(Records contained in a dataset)

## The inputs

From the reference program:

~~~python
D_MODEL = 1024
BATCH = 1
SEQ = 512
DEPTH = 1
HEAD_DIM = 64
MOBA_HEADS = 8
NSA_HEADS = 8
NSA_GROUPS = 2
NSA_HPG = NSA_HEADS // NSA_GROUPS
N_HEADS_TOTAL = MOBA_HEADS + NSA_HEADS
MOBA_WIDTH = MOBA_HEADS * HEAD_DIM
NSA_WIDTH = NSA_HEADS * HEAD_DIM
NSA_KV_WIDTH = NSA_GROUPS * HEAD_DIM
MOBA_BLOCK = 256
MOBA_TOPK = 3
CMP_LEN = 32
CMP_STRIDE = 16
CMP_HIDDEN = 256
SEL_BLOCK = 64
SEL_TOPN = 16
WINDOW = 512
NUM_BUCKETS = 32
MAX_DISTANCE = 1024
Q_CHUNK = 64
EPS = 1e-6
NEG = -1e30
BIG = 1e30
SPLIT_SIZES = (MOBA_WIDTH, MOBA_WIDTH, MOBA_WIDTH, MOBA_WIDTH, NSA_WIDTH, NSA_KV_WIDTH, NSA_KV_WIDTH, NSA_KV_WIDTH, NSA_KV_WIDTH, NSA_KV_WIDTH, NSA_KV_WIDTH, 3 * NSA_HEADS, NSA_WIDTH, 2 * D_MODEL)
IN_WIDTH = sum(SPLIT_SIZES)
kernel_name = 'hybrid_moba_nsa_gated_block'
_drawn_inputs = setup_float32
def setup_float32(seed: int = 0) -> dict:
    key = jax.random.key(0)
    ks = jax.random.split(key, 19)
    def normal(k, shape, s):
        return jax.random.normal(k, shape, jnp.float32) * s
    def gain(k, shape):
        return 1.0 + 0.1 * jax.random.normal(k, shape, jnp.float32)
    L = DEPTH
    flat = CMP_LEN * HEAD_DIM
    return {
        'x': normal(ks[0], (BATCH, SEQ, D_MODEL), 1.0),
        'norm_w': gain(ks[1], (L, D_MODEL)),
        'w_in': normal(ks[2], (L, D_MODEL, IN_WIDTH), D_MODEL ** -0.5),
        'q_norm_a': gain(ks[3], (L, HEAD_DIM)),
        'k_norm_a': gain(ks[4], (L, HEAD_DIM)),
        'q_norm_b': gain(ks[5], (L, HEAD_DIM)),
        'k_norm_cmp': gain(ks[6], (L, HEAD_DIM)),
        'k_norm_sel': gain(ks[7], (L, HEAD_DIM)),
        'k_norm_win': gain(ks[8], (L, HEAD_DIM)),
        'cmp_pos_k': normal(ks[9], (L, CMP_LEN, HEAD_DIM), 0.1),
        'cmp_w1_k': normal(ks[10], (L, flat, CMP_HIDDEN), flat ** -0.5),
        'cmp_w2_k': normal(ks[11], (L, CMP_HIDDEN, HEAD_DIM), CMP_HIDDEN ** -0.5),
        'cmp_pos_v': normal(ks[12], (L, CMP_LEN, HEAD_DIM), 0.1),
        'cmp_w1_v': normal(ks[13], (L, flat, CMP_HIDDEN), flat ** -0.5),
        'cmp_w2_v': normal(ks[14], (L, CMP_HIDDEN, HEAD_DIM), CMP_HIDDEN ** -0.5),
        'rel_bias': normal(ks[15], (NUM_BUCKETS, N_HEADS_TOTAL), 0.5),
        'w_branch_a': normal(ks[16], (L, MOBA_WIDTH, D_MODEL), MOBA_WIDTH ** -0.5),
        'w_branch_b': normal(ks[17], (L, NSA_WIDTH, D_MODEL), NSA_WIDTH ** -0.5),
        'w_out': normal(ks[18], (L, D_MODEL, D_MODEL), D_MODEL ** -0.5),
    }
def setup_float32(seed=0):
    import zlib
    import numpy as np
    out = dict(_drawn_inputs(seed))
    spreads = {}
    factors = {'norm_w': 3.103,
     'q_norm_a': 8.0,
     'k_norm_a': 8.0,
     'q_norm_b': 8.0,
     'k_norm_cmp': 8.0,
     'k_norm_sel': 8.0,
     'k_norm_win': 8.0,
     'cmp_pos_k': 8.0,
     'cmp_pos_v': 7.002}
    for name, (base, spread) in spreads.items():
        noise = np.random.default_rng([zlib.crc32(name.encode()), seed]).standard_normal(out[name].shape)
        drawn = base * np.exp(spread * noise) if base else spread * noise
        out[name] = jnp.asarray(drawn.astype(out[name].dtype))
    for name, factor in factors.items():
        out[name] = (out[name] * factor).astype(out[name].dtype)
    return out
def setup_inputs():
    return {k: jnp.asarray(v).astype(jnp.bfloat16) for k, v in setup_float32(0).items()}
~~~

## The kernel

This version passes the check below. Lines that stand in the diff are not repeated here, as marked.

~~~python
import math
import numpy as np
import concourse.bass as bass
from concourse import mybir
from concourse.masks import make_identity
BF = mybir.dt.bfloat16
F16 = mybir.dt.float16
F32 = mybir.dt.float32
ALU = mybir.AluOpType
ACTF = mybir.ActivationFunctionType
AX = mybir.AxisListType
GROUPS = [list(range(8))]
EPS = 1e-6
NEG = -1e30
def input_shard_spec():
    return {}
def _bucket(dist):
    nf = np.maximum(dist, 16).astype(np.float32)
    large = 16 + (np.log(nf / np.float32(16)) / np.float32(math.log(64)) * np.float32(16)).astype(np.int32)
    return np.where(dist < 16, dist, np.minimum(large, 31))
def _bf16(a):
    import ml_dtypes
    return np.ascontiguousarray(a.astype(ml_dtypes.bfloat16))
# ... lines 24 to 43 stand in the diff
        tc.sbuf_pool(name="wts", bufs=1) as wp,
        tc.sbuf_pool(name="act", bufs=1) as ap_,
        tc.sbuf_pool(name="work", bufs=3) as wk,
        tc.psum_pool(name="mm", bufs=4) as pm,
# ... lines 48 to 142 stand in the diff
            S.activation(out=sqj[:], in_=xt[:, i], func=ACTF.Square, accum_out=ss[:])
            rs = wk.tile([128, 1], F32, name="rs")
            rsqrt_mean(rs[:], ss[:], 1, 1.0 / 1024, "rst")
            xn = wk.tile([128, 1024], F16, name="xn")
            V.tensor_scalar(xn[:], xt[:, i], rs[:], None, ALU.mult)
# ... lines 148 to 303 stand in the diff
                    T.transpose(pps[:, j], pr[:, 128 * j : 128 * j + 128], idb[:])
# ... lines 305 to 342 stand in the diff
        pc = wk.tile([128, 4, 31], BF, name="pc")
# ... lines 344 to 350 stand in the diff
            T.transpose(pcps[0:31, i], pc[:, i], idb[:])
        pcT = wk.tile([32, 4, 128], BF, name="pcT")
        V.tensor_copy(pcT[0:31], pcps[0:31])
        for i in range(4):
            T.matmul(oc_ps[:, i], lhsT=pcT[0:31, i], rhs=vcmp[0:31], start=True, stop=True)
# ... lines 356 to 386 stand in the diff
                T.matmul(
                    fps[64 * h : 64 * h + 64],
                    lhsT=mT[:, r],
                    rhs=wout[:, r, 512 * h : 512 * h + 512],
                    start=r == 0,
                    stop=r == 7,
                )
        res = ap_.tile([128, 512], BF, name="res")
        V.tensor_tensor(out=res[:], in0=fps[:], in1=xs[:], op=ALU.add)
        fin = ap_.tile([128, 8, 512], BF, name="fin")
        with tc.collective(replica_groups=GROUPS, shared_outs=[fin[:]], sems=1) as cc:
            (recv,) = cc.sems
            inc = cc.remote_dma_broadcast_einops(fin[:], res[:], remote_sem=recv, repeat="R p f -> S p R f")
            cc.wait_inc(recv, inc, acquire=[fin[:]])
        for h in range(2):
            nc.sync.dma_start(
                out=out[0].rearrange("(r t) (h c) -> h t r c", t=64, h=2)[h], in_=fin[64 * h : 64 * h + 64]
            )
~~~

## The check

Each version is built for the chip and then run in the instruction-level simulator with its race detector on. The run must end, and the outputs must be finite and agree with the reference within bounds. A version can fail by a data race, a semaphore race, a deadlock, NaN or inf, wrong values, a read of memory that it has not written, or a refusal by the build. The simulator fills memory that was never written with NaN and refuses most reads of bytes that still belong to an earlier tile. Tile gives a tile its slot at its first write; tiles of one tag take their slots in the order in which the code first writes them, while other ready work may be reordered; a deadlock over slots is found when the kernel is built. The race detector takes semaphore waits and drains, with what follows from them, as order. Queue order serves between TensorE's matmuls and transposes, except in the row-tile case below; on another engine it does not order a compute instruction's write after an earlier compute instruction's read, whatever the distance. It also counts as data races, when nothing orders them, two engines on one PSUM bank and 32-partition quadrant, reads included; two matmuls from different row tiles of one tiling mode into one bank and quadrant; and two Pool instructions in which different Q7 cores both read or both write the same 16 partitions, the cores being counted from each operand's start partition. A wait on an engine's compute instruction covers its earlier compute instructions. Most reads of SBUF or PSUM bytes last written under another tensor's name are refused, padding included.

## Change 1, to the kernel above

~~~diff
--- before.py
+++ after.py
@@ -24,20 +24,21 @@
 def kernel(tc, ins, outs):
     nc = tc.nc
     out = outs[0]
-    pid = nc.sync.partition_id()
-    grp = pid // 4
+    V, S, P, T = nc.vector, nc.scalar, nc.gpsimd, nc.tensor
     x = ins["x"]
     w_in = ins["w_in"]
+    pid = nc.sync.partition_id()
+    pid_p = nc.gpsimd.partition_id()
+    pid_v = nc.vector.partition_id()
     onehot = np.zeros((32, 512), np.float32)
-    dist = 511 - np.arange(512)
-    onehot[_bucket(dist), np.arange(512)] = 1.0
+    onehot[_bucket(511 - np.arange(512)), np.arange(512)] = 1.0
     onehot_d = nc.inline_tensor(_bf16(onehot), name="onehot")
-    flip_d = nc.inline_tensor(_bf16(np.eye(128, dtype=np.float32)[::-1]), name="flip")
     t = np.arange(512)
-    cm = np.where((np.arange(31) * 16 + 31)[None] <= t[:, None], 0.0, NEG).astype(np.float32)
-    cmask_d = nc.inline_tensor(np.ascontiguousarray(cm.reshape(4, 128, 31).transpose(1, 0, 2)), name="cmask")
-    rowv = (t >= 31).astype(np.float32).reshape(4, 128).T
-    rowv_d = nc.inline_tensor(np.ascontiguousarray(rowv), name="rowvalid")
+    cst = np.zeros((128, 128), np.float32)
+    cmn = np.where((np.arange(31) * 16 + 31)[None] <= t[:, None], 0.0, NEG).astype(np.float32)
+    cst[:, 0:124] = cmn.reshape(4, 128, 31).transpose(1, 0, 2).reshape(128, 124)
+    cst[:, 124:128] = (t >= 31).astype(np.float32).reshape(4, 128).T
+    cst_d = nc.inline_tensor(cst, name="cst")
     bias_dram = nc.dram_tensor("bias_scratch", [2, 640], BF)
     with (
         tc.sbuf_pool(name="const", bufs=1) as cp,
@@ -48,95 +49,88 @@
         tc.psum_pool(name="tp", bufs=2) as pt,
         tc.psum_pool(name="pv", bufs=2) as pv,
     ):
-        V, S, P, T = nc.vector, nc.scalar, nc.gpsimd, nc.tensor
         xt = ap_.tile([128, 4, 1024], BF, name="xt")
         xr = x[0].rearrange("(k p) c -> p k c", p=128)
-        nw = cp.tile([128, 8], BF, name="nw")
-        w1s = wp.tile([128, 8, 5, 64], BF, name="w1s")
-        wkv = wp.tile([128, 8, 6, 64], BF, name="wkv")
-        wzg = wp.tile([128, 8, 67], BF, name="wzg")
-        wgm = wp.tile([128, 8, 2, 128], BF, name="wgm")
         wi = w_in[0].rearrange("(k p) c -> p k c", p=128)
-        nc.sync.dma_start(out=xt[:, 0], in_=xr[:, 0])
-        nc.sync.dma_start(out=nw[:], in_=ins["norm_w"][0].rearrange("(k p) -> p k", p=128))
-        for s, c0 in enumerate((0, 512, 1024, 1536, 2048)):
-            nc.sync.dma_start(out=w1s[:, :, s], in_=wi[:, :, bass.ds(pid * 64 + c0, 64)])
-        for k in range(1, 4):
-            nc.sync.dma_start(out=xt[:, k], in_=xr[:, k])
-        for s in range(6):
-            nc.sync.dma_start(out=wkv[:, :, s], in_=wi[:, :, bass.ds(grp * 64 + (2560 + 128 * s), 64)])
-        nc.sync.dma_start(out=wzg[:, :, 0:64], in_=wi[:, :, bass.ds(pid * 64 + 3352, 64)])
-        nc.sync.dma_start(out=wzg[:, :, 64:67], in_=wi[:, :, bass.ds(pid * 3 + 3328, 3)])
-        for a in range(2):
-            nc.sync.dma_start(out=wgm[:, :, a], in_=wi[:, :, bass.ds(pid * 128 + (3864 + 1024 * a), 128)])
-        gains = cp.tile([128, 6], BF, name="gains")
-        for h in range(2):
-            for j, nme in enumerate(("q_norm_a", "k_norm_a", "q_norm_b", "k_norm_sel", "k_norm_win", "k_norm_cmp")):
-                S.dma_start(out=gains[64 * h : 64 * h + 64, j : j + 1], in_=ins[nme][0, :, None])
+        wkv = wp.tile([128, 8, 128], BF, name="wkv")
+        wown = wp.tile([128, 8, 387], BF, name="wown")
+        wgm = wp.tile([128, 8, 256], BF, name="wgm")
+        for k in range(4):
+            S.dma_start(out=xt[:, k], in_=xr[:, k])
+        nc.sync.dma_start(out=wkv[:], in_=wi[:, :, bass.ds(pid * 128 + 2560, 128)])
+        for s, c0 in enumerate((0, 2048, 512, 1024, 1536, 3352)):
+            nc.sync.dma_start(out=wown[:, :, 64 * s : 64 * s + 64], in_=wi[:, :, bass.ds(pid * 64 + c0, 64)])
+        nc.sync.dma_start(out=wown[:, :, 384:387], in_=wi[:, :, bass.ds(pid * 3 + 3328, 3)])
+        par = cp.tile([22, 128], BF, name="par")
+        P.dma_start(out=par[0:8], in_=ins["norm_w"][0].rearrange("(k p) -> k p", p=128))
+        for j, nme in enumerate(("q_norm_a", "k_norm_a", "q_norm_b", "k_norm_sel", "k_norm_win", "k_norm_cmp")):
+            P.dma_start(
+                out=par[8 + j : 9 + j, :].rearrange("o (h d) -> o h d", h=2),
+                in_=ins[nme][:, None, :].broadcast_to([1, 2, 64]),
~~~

Your task:
Copy only this part of the entries above: the line with "flat = CMP_LEN * HEAD_DIM", the line with "for name, (base, spread)", and the lines between, all exactly as written.

Solution to this exercise:
    flat = CMP_LEN * HEAD_DIM
    return {
        'x': normal(ks[0], (BATCH, SEQ, D_MODEL), 1.0),
        'norm_w': gain(ks[1], (L, D_MODEL)),
        'w_in': normal(ks[2], (L, D_MODEL, IN_WIDTH), D_MODEL ** -0.5),
        'q_norm_a': gain(ks[3], (L, HEAD_DIM)),
        'k_norm_a': gain(ks[4], (L, HEAD_DIM)),
        'q_norm_b': gain(ks[5], (L, HEAD_DIM)),
        'k_norm_cmp': gain(ks[6], (L, HEAD_DIM)),
        'k_norm_sel': gain(ks[7], (L, HEAD_DIM)),
        'k_norm_win': gain(ks[8], (L, HEAD_DIM)),
        'cmp_pos_k': normal(ks[9], (L, CMP_LEN, HEAD_DIM), 0.1),
        'cmp_w1_k': normal(ks[10], (L, flat, CMP_HIDDEN), flat ** -0.5),
        'cmp_w2_k': normal(ks[11], (L, CMP_HIDDEN, HEAD_DIM), CMP_HIDDEN ** -0.5),
        'cmp_pos_v': normal(ks[12], (L, CMP_LEN, HEAD_DIM), 0.1),
        'cmp_w1_v': normal(ks[13], (L, flat, CMP_HIDDEN), flat ** -0.5),
        'cmp_w2_v': normal(ks[14], (L, CMP_HIDDEN, HEAD_DIM), CMP_HIDDEN ** -0.5),
        'rel_bias': normal(ks[15], (NUM_BUCKETS, N_HEADS_TOTAL), 0.5),
        'w_branch_a': normal(ks[16], (L, MOBA_WIDTH, D_MODEL), MOBA_WIDTH ** -0.5),
        'w_branch_b': normal(ks[17], (L, NSA_WIDTH, D_MODEL), NSA_WIDTH ** -0.5),
        'w_out': normal(ks[18], (L, D_MODEL, D_MODEL), D_MODEL ** -0.5),
    }
def setup_float32(seed=0):
    import zlib
    import numpy as np
    out = dict(_drawn_inputs(seed))
    spreads = {}
    factors = {'norm_w': 3.103,
     'q_norm_a': 8.0,
     'k_norm_a': 8.0,
     'q_norm_b': 8.0,
     'k_norm_cmp': 8.0,
     'k_norm_sel': 8.0,
     'k_norm_win': 8.0,
     'cmp_pos_k': 8.0,
     'cmp_pos_v': 7.002}
    for name, (base, spread) in spreads.items():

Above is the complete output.